**Work order:** Spot each line in the records below where the word "covers" occurs, then copy it.

[Saved data entries]
____________

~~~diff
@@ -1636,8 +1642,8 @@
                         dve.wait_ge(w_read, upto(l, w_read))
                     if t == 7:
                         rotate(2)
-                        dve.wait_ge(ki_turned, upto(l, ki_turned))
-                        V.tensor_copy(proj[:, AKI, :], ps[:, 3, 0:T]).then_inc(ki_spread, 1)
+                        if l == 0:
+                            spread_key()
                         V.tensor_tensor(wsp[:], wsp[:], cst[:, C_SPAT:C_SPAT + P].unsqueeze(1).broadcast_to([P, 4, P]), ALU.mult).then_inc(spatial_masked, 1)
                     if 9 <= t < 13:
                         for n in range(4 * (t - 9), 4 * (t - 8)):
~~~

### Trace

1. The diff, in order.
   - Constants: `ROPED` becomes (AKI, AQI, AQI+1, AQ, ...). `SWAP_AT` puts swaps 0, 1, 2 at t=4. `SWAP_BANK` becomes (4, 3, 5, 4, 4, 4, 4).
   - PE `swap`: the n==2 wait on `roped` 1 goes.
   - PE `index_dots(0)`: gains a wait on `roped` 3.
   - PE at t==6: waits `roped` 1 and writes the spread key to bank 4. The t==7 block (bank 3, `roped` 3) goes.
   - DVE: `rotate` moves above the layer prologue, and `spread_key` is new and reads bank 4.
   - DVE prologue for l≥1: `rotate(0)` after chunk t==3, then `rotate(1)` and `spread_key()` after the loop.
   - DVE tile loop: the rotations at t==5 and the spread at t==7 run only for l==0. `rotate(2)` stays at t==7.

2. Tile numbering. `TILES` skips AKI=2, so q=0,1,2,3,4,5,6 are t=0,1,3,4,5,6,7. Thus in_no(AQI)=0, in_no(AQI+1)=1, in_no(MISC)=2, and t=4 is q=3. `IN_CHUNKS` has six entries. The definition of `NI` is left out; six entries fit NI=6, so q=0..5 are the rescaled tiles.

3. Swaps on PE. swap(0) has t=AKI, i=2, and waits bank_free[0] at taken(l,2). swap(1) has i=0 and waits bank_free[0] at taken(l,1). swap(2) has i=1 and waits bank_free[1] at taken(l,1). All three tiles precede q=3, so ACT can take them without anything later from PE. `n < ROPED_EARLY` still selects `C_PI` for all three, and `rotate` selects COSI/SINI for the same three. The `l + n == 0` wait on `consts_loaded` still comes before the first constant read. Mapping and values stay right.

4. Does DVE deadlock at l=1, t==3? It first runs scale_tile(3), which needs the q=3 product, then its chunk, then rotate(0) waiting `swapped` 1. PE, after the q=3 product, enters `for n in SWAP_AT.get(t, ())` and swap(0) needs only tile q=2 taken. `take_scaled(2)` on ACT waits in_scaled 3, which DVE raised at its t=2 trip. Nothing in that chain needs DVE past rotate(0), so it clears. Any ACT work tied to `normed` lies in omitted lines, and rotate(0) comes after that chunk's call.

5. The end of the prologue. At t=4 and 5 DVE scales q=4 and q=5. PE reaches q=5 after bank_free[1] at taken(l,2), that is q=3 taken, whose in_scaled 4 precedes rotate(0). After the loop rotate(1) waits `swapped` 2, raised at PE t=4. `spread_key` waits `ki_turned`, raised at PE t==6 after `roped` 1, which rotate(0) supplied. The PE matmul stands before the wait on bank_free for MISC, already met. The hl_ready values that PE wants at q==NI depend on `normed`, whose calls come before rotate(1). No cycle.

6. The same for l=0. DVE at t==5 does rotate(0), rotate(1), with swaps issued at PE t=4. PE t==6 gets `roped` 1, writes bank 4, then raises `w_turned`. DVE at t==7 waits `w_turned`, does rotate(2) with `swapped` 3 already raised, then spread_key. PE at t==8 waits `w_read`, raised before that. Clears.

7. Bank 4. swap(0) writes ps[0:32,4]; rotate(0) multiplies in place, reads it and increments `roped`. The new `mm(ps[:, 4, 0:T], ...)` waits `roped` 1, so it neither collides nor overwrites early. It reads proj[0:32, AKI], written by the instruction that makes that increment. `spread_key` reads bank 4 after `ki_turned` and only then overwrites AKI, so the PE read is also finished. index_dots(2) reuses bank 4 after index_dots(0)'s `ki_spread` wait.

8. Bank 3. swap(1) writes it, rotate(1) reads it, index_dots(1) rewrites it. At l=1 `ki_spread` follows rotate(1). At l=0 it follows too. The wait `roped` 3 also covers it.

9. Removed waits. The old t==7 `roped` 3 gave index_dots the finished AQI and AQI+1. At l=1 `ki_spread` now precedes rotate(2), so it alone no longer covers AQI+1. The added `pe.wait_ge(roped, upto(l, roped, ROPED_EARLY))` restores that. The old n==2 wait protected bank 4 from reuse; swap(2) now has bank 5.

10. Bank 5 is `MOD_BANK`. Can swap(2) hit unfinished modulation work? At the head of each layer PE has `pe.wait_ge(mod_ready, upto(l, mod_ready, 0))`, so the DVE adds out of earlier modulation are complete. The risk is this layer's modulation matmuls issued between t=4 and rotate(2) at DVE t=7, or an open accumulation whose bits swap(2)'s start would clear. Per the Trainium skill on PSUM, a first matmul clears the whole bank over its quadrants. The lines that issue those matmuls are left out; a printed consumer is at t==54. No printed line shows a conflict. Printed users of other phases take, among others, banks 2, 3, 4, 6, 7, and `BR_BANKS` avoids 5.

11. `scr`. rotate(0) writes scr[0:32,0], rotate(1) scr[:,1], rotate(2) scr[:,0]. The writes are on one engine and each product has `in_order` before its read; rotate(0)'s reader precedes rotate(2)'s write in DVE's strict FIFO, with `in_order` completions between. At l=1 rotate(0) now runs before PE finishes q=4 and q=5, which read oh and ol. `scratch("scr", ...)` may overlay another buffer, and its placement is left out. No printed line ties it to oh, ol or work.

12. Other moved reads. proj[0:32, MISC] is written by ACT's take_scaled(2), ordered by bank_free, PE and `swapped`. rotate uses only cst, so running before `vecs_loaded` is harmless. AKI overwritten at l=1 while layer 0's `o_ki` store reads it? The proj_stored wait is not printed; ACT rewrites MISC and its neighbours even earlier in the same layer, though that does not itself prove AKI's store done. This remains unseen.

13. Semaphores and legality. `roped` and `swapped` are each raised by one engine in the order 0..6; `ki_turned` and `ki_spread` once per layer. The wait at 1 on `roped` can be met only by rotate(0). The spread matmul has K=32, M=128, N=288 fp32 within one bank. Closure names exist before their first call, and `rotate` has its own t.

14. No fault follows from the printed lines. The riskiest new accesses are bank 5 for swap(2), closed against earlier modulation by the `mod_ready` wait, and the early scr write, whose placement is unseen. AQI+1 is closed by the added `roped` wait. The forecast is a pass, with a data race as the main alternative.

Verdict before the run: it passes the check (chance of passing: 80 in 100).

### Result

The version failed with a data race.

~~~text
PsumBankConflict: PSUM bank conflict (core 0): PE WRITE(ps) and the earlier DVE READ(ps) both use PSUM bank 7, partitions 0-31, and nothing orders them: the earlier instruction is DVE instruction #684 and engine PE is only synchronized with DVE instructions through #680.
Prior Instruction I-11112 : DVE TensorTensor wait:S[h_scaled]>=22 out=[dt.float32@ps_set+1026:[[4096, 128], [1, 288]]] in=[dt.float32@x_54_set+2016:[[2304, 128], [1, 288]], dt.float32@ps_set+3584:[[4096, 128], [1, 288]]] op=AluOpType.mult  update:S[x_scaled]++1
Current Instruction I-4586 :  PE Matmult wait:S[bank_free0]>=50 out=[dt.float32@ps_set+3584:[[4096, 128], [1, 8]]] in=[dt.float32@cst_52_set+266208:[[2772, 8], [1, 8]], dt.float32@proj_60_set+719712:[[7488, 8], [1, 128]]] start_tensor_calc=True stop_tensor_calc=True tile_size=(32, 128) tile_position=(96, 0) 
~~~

____________

**Written solution:**
8. Bank 3. swap(1) writes it, rotate(1) reads it, index_dots(1) rewrites it. At l=1 `ki_spread` follows rotate(1). At l=0 it follows too. The wait `roped` 3 also covers it.
9. Removed waits. The old t==7 `roped` 3 gave index_dots the finished AQI and AQI+1. At l=1 `ki_spread` now precedes rotate(2), so it alone no longer covers AQI+1. The added `pe.wait_ge(roped, upto(l, roped, ROPED_EARLY))` restores that. The old n==2 wait protected bank 4 from reuse; swap(2) now has bank 5.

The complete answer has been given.